**Assigned task:** Copy each line of the entries beneath that contains the word "read".

- Opening Delimiter -

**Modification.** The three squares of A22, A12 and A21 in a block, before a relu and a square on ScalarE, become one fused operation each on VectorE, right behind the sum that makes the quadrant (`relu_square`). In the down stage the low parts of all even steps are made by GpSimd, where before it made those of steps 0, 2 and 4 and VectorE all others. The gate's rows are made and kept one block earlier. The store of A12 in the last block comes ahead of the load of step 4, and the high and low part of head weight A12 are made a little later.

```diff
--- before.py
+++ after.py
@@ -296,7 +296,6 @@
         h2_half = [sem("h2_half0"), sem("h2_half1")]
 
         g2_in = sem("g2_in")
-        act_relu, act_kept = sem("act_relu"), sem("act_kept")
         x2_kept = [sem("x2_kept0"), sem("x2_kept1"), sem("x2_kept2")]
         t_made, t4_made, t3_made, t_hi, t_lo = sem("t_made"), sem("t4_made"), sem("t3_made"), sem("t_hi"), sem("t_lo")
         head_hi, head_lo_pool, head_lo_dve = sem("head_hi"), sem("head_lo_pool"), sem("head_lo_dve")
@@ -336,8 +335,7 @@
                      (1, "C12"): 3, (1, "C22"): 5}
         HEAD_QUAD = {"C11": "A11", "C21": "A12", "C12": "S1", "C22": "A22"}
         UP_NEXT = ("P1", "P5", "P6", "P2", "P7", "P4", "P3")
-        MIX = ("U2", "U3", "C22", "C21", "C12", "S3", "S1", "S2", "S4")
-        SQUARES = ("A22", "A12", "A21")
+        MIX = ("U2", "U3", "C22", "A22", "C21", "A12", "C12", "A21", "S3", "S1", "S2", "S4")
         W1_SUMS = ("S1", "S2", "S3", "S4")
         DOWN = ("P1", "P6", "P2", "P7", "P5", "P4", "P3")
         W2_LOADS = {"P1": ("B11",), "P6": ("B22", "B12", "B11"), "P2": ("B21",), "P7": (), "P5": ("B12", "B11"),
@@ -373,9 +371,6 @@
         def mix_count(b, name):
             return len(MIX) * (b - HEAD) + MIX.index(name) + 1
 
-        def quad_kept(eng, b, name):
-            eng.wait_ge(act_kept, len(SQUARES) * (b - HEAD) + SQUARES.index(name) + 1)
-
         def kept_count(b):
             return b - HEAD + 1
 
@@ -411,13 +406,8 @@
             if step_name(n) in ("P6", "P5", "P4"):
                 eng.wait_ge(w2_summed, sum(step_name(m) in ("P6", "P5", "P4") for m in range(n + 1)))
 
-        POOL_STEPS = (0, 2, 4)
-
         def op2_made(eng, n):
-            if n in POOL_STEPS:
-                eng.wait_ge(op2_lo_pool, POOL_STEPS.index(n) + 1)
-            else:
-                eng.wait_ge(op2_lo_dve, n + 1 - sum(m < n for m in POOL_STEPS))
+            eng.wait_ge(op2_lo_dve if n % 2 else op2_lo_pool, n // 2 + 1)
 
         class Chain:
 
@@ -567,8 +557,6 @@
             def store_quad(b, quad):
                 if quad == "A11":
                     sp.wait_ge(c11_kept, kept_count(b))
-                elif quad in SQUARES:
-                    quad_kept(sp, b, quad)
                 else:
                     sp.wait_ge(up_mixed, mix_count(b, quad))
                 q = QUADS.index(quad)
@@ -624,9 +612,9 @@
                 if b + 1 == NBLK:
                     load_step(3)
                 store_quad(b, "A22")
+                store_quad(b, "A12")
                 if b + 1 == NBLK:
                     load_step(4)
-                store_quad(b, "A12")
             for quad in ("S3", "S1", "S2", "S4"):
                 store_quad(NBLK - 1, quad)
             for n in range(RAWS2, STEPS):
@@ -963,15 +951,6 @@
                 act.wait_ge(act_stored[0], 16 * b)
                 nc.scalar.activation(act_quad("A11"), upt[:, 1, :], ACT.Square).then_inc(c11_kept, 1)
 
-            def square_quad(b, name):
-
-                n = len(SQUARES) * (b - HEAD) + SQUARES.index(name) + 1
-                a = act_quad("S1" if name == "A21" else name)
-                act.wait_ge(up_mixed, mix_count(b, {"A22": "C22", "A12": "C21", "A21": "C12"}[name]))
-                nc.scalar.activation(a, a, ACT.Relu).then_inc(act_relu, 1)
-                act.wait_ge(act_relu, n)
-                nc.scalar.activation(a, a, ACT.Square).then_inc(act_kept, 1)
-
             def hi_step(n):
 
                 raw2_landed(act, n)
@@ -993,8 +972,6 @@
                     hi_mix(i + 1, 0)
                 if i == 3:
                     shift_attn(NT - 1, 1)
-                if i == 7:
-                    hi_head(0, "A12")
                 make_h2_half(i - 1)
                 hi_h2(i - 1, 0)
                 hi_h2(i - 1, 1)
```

- Closing Delimiter -
- Opening Delimiter -

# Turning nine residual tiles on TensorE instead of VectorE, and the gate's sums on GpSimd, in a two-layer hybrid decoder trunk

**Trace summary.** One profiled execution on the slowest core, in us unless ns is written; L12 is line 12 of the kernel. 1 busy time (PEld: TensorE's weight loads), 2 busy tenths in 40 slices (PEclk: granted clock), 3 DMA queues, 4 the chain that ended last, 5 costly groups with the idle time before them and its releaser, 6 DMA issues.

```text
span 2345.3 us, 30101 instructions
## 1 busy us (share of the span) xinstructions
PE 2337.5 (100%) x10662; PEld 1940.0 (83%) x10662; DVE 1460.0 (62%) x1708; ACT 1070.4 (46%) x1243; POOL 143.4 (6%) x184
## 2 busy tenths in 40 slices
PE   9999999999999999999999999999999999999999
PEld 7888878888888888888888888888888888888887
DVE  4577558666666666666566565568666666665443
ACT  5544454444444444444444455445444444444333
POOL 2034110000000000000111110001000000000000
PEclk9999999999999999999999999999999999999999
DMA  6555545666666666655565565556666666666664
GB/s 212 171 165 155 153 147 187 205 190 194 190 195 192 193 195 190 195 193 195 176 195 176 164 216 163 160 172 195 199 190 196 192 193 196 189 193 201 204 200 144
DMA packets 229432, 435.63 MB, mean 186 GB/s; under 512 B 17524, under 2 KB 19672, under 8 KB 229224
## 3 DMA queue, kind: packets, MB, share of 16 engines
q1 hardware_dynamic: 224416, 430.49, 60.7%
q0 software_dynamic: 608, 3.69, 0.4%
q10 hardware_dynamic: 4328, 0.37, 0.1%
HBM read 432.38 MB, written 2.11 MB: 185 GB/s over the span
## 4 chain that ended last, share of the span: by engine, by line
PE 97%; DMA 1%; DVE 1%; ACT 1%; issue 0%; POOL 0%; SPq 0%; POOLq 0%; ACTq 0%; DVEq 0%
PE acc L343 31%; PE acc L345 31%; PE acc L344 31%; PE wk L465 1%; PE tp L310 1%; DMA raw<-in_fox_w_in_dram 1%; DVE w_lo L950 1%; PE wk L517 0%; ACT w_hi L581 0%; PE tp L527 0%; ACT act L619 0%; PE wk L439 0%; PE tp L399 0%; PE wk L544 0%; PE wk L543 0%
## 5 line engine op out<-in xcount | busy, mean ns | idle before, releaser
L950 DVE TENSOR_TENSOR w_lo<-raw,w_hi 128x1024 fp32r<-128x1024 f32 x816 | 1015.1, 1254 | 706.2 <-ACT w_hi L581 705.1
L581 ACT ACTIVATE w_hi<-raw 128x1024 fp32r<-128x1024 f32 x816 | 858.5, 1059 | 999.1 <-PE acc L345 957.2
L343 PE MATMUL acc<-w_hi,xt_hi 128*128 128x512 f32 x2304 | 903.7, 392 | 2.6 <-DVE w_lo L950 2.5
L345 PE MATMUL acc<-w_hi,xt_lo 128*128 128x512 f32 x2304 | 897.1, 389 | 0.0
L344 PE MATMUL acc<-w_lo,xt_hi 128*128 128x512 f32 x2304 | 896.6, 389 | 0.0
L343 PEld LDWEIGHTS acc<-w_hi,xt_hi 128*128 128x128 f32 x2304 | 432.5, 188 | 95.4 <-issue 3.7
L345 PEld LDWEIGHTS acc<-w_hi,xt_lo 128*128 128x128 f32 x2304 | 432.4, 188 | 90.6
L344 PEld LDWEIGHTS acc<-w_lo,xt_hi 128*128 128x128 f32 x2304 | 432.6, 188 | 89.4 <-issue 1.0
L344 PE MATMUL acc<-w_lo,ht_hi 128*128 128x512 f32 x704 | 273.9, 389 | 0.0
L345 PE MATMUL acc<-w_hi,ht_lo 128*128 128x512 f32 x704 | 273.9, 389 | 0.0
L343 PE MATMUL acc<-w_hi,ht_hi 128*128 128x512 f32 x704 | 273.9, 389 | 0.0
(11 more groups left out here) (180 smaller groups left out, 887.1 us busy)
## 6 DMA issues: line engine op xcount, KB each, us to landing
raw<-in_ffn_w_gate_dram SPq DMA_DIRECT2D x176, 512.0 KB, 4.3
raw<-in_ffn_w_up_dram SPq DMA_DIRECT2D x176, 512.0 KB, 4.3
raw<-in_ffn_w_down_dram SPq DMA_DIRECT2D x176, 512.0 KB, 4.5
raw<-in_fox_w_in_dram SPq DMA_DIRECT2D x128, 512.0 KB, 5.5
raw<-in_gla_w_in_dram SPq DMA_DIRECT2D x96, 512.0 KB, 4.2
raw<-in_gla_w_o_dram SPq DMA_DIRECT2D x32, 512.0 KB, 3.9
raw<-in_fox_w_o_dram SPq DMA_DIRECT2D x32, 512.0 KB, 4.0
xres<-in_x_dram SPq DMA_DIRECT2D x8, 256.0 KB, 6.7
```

- Closing Delimiter -
- Opening Delimiter -

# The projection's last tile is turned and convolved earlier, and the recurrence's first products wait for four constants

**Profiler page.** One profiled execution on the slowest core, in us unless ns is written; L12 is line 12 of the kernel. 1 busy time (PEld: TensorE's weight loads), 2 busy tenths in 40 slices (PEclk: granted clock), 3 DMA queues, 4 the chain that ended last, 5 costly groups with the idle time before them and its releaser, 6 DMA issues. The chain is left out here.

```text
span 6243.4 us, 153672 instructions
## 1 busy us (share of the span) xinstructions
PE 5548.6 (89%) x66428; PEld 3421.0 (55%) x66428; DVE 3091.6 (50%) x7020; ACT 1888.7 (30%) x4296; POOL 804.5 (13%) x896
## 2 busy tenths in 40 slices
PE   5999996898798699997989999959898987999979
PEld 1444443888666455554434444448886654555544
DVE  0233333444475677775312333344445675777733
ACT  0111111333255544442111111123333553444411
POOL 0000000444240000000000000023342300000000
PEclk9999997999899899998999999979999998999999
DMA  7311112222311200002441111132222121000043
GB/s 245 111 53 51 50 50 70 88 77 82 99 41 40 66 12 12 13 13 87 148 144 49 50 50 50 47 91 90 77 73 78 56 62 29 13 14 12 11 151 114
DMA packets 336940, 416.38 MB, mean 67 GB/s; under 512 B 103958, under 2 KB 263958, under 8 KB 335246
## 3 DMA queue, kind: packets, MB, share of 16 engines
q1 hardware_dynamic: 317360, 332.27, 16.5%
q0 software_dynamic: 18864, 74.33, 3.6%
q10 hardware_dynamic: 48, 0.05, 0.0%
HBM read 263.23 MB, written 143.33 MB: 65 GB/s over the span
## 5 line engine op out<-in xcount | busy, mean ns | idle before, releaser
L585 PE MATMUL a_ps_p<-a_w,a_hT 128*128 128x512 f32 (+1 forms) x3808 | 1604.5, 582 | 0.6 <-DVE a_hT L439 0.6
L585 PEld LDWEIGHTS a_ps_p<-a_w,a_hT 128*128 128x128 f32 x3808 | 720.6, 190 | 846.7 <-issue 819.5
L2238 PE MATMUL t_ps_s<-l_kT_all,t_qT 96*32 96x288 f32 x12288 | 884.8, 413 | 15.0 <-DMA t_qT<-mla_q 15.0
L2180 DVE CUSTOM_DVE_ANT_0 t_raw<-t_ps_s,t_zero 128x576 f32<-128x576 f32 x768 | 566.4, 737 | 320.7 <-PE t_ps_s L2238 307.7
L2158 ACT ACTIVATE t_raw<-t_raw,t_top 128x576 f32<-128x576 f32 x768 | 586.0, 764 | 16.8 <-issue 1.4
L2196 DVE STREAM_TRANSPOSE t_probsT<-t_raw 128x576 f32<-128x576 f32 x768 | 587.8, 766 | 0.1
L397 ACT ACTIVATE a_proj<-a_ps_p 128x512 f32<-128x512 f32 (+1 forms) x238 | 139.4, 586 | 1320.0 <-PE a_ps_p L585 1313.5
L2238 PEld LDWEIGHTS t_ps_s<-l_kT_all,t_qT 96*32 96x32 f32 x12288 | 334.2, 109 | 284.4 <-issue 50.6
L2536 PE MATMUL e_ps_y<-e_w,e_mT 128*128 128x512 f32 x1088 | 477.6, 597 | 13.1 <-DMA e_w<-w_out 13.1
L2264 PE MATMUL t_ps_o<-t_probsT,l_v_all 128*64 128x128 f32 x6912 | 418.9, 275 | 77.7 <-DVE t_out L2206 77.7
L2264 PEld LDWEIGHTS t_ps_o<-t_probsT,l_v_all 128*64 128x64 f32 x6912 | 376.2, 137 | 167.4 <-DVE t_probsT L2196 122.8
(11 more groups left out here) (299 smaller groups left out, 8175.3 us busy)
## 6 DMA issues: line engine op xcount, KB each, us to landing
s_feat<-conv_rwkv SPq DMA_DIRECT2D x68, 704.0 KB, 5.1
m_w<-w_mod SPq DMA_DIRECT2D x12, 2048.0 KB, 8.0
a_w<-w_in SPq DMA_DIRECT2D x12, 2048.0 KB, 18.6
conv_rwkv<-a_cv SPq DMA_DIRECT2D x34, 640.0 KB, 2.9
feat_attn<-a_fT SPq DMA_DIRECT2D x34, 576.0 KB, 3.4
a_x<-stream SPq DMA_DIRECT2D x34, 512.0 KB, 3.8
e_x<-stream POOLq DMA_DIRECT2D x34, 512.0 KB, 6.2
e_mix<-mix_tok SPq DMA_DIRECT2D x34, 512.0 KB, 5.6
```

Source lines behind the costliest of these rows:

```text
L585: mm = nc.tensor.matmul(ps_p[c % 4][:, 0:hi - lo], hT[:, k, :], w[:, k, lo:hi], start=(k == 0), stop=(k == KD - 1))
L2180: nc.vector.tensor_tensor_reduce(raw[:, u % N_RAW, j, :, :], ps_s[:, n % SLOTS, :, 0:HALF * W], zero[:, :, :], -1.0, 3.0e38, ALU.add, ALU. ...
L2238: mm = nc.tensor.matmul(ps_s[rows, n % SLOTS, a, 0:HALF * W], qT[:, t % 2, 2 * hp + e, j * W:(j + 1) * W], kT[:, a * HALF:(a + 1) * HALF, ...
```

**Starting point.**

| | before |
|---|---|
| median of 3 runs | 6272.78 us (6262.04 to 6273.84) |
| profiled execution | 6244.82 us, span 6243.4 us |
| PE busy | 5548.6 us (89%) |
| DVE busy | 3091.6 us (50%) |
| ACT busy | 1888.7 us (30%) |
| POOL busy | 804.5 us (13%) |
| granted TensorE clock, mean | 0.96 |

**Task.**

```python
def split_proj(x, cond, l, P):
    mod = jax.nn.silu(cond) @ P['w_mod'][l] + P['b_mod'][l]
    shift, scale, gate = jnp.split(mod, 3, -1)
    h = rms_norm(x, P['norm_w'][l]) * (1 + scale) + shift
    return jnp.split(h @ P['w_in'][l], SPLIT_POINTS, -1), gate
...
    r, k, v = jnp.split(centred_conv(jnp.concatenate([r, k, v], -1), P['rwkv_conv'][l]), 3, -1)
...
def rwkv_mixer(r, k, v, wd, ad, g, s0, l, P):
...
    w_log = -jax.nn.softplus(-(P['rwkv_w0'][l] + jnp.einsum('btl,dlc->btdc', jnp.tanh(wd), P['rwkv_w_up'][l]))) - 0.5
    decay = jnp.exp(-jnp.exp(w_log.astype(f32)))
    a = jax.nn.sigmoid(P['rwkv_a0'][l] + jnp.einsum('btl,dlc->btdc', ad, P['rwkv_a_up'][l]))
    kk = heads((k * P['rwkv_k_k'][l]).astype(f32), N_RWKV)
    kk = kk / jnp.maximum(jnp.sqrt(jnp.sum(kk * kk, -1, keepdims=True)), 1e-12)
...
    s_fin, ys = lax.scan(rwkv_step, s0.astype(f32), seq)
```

- Closing Delimiter -

**Answer box:**
HBM read 432.38 MB, written 2.11 MB: 185 GB/s over the span
HBM read 263.23 MB, written 143.33 MB: 65 GB/s over the span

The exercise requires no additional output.